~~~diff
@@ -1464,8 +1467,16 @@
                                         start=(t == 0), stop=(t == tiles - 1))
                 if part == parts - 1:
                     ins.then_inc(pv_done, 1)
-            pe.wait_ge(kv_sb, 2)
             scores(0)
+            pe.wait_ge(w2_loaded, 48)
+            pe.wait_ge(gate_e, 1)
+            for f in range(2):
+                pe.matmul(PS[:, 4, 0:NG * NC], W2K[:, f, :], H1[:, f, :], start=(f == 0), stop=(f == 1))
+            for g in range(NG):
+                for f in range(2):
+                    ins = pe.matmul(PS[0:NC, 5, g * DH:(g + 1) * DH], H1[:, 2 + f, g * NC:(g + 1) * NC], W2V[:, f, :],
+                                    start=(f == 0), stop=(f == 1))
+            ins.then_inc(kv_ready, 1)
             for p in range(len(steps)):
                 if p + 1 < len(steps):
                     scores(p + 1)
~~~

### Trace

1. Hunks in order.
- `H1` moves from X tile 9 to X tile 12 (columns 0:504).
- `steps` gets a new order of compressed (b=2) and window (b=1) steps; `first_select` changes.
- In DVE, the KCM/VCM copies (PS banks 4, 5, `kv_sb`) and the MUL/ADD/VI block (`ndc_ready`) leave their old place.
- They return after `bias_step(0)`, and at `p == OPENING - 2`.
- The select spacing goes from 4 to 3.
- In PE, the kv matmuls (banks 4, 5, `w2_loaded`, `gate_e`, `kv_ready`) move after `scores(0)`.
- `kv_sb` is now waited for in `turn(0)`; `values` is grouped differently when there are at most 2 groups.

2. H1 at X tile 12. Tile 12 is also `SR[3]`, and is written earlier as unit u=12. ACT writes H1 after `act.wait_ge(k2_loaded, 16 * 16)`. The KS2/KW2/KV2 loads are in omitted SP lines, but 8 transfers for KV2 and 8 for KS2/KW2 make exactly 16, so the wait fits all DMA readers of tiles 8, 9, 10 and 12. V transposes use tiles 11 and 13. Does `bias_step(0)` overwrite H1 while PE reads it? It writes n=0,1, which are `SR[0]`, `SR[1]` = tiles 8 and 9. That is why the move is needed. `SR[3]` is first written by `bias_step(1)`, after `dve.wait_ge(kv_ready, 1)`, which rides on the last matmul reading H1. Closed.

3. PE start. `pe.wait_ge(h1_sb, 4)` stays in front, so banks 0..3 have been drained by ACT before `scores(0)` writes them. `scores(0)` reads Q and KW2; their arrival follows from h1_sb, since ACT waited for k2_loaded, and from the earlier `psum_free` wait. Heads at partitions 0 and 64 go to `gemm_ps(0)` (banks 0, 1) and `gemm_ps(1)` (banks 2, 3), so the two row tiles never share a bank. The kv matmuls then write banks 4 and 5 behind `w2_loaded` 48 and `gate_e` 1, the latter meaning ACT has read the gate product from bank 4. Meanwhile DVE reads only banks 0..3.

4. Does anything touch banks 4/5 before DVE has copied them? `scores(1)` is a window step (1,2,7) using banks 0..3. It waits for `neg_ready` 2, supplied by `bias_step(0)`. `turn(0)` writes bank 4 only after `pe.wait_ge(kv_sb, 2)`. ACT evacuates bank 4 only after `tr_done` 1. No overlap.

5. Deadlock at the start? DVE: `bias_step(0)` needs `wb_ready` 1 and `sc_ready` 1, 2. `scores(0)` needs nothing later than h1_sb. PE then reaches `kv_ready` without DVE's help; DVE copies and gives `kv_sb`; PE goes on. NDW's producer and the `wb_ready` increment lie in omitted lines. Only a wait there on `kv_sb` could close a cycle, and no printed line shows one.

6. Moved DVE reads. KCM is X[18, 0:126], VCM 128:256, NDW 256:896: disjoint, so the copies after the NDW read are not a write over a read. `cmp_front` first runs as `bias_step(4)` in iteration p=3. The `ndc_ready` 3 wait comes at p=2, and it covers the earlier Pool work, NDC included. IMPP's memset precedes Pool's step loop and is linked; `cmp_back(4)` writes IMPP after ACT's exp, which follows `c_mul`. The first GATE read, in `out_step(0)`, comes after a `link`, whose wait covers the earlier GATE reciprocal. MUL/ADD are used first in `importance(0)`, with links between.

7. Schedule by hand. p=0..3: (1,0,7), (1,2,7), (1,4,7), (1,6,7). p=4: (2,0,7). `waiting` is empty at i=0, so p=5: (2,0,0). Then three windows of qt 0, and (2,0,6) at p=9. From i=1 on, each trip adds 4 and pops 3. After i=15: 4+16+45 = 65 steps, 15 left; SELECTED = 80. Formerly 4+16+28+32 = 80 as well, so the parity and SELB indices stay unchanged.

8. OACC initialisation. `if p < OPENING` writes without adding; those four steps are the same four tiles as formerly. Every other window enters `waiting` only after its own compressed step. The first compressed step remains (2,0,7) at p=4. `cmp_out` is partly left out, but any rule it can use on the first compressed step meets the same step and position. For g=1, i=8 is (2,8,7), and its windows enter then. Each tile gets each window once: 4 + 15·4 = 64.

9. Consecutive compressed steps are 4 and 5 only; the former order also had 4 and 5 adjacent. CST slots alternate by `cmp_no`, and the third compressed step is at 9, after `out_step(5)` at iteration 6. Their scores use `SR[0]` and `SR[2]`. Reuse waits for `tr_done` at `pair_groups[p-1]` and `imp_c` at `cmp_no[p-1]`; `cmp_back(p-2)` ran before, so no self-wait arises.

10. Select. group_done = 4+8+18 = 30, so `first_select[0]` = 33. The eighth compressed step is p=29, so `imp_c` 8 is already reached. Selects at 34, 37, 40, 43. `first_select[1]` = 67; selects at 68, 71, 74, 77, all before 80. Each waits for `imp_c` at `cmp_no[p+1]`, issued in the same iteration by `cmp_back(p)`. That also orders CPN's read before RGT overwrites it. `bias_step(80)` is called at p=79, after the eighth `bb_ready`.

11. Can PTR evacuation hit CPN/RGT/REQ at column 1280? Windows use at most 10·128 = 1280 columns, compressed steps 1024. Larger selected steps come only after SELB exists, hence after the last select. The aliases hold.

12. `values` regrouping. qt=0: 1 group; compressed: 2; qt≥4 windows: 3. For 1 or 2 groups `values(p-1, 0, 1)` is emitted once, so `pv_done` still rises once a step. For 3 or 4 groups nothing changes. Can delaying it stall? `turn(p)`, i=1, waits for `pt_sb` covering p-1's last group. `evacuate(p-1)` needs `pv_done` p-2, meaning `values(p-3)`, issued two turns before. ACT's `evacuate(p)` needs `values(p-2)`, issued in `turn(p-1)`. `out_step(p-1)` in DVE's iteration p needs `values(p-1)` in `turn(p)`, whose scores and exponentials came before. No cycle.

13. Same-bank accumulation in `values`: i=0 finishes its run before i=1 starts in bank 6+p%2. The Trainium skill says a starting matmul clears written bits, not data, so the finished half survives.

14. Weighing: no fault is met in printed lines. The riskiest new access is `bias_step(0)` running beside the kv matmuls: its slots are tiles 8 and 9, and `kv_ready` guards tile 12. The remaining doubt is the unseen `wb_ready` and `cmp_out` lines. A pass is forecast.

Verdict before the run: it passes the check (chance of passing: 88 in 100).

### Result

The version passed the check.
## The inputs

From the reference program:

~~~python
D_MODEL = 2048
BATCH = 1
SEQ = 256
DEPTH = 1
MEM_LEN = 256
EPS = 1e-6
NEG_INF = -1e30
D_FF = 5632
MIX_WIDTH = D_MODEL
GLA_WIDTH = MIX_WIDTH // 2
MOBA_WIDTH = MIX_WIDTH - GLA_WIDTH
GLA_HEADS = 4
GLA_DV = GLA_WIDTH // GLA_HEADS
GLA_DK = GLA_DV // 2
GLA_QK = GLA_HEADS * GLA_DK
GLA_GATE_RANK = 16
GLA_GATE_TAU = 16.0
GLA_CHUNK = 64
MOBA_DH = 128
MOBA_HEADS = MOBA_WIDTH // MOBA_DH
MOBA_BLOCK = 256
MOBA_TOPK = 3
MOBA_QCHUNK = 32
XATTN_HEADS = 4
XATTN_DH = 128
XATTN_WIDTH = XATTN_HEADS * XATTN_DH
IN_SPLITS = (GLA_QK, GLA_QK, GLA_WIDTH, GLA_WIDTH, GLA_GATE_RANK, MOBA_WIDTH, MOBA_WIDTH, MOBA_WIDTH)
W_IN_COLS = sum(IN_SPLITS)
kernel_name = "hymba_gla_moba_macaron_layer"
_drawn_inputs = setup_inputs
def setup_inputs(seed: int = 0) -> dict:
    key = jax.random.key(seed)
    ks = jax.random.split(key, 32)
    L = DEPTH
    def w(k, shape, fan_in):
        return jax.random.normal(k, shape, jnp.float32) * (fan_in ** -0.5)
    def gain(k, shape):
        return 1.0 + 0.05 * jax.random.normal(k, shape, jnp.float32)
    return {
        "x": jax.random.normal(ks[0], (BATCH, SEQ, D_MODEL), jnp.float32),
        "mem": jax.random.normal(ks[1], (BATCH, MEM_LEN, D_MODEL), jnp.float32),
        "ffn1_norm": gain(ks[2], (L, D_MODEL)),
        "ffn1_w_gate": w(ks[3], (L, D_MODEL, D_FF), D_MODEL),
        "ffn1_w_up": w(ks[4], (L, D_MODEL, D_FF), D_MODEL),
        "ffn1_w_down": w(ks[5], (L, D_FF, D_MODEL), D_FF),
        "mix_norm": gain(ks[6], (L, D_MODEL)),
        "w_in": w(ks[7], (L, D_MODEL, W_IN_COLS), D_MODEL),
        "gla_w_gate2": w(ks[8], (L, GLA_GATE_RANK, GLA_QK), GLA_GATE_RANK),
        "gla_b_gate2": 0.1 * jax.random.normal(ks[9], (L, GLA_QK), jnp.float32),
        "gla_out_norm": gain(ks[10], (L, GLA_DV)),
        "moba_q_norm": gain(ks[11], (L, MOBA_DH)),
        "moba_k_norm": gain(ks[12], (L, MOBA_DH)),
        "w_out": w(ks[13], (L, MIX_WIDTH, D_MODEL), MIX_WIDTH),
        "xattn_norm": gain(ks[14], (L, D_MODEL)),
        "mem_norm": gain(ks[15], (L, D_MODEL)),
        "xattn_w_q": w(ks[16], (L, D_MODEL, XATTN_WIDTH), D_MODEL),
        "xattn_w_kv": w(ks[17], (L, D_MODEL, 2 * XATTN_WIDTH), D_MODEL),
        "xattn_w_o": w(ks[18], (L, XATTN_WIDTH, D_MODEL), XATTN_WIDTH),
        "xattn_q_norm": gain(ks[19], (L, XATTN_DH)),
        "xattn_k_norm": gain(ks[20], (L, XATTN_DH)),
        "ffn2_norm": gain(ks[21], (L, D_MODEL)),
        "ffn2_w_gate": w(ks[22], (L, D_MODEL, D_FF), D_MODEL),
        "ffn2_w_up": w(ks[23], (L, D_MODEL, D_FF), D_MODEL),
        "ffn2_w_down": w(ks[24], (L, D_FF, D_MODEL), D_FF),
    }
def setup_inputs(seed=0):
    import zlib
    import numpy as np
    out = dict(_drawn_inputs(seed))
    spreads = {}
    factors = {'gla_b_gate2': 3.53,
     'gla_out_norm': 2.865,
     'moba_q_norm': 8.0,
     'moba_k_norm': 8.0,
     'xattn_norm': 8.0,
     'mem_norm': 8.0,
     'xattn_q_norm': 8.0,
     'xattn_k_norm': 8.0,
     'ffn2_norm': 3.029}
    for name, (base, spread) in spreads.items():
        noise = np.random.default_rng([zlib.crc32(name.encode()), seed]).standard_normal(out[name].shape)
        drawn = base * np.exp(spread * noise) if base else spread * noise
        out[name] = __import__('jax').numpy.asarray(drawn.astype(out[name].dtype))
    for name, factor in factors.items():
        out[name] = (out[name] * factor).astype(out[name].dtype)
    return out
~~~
..........
Task = Would you output, from the records above, exactly the run of lines that starts at the line containing "5. Deadlock at" and ends at the line containing "7. Schedule by", and only that run?

Worked solution =
5. Deadlock at the start? DVE: `bias_step(0)` needs `wb_ready` 1 and `sc_ready` 1, 2. `scores(0)` needs nothing later than h1_sb. PE then reaches `kv_ready` without DVE's help; DVE copies and gives `kv_sb`; PE goes on. NDW's producer and the `wb_ready` increment lie in omitted lines. Only a wait there on `kv_sb` could close a cycle, and no printed line shows one.

6. Moved DVE reads. KCM is X[18, 0:126], VCM 128:256, NDW 256:896: disjoint, so the copies after the NDW read are not a write over a read. `cmp_front` first runs as `bias_step(4)` in iteration p=3. The `ndc_ready` 3 wait comes at p=2, and it covers the earlier Pool work, NDC included. IMPP's memset precedes Pool's step loop and is linked; `cmp_back(4)` writes IMPP after ACT's exp, which follows `c_mul`. The first GATE read, in `out_step(0)`, comes after a `link`, whose wait covers the earlier GATE reciprocal. MUL/ADD are used first in `importance(0)`, with links between.

7. Schedule by hand. p=0..3: (1,0,7), (1,2,7), (1,4,7), (1,6,7). p=4: (2,0,7). `waiting` is empty at i=0, so p=5: (2,0,0). Then three windows of qt 0, and (2,0,6) at p=9. From i=1 on, each trip adds 4 and pops 3. After i=15: 4+16+45 = 65 steps, 15 left; SELECTED = 80. Formerly 4+16+28+32 = 80 as well, so the parity and SELB indices stay unchanged.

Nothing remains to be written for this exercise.